»»

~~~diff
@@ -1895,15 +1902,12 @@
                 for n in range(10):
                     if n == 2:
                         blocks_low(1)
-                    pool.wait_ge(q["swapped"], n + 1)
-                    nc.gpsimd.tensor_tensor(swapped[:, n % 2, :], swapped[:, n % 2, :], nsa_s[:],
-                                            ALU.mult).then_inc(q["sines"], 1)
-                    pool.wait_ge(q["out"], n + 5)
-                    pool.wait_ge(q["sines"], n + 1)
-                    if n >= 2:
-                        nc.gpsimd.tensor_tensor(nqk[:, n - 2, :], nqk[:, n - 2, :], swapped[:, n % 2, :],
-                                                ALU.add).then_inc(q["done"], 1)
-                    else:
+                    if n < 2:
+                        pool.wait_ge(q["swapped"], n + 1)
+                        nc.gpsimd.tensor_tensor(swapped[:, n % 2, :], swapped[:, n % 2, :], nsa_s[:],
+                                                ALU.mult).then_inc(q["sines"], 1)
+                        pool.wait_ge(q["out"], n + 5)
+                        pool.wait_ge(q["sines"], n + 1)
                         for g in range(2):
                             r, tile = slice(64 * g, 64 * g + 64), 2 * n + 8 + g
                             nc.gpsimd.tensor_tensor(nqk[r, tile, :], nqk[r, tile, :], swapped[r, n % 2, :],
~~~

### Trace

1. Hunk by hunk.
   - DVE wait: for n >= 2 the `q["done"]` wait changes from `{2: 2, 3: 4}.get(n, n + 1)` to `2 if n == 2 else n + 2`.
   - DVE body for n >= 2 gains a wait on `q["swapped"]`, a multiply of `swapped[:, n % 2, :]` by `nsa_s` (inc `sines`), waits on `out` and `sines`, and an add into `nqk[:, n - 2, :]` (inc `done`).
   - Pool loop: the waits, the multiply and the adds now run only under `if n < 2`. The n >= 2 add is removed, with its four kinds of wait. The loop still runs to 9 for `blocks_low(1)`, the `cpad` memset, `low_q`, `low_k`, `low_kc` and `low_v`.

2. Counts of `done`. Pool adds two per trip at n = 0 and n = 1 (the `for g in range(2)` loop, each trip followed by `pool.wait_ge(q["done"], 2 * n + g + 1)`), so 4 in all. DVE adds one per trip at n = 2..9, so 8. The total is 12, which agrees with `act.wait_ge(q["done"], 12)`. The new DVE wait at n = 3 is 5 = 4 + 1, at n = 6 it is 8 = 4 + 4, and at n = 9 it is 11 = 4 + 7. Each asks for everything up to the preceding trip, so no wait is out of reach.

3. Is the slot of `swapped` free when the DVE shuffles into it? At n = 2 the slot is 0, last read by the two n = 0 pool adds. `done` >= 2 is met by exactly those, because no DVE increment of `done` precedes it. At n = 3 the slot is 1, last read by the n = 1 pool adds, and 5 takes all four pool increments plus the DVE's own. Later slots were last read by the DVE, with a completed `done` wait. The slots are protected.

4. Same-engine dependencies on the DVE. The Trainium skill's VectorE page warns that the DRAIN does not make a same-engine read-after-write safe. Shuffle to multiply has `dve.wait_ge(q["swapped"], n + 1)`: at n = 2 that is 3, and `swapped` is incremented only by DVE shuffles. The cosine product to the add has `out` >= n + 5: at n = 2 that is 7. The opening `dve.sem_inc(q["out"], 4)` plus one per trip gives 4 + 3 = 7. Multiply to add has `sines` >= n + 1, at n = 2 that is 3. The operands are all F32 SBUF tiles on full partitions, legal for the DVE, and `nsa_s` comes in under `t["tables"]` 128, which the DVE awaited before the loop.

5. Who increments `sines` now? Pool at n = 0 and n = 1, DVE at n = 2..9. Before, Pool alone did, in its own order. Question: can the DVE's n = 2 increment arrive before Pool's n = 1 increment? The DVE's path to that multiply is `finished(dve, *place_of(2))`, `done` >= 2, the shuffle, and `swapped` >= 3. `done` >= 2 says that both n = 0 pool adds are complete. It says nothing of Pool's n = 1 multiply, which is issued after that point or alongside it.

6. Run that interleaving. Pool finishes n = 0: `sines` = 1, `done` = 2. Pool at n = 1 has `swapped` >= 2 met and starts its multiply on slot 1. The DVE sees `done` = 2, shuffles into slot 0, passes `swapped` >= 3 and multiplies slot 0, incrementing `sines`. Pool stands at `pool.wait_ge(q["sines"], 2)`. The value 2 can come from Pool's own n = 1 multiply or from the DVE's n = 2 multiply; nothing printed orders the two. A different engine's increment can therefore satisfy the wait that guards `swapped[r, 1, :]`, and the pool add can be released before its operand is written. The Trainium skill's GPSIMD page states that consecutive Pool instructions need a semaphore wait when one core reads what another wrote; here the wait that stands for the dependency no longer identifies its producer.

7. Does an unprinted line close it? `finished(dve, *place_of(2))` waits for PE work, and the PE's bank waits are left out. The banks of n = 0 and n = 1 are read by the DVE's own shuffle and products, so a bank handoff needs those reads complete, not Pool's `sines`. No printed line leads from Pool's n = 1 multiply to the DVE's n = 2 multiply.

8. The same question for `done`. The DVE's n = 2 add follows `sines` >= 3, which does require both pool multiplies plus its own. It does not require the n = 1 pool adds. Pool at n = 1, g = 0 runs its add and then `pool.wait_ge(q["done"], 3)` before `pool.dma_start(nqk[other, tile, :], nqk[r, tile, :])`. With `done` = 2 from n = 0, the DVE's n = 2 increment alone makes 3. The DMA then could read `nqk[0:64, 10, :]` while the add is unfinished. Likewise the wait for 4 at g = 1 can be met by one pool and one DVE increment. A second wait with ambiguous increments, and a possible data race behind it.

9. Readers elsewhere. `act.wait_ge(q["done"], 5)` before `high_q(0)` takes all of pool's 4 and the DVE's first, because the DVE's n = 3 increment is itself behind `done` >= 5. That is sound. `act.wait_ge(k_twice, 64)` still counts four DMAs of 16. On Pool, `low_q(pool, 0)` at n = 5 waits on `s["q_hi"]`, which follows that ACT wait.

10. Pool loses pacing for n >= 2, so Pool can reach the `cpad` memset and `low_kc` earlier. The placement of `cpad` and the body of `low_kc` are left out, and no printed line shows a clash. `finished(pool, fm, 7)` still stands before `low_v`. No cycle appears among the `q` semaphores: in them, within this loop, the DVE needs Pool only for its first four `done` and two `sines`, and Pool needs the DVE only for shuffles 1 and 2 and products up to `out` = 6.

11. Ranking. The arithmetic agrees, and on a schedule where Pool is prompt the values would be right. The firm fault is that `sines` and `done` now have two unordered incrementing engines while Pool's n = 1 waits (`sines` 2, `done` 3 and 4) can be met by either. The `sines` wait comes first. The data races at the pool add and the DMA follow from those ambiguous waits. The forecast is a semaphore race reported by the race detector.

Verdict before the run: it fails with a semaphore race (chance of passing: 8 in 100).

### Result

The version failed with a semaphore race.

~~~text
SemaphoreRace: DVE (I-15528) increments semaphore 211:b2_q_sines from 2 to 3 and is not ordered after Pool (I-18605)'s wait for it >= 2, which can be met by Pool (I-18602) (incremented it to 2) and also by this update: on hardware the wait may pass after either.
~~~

««

* _EXERCISE_:
Wherever a line in the data above holds "body", copy that line.

* _REPLY TO THE TASK_:
   - DVE body for n >= 2 gains a wait on `q["swapped"]`, a multiply of `swapped[:, n % 2, :]` by `nsa_s` (inc `sines`), waits on `out` and `sines`, and an add into `nqk[:, n - 2, :]` (inc `done`).
10. Pool loses pacing for n >= 2, so Pool can reach the `cpad` memset and `low_kc` earlier. The placement of `cpad` and the body of `low_kc` are left out, and no printed line shows a clash. `finished(pool, fm, 7)` still stands before `low_v`. No cycle appears among the `q` semaphores: in them, within this loop, the DVE needs Pool only for its first four `done` and two `sines`, and Pool needs the DVE only for shuffles 1 and 2 and products up to `out` = 6.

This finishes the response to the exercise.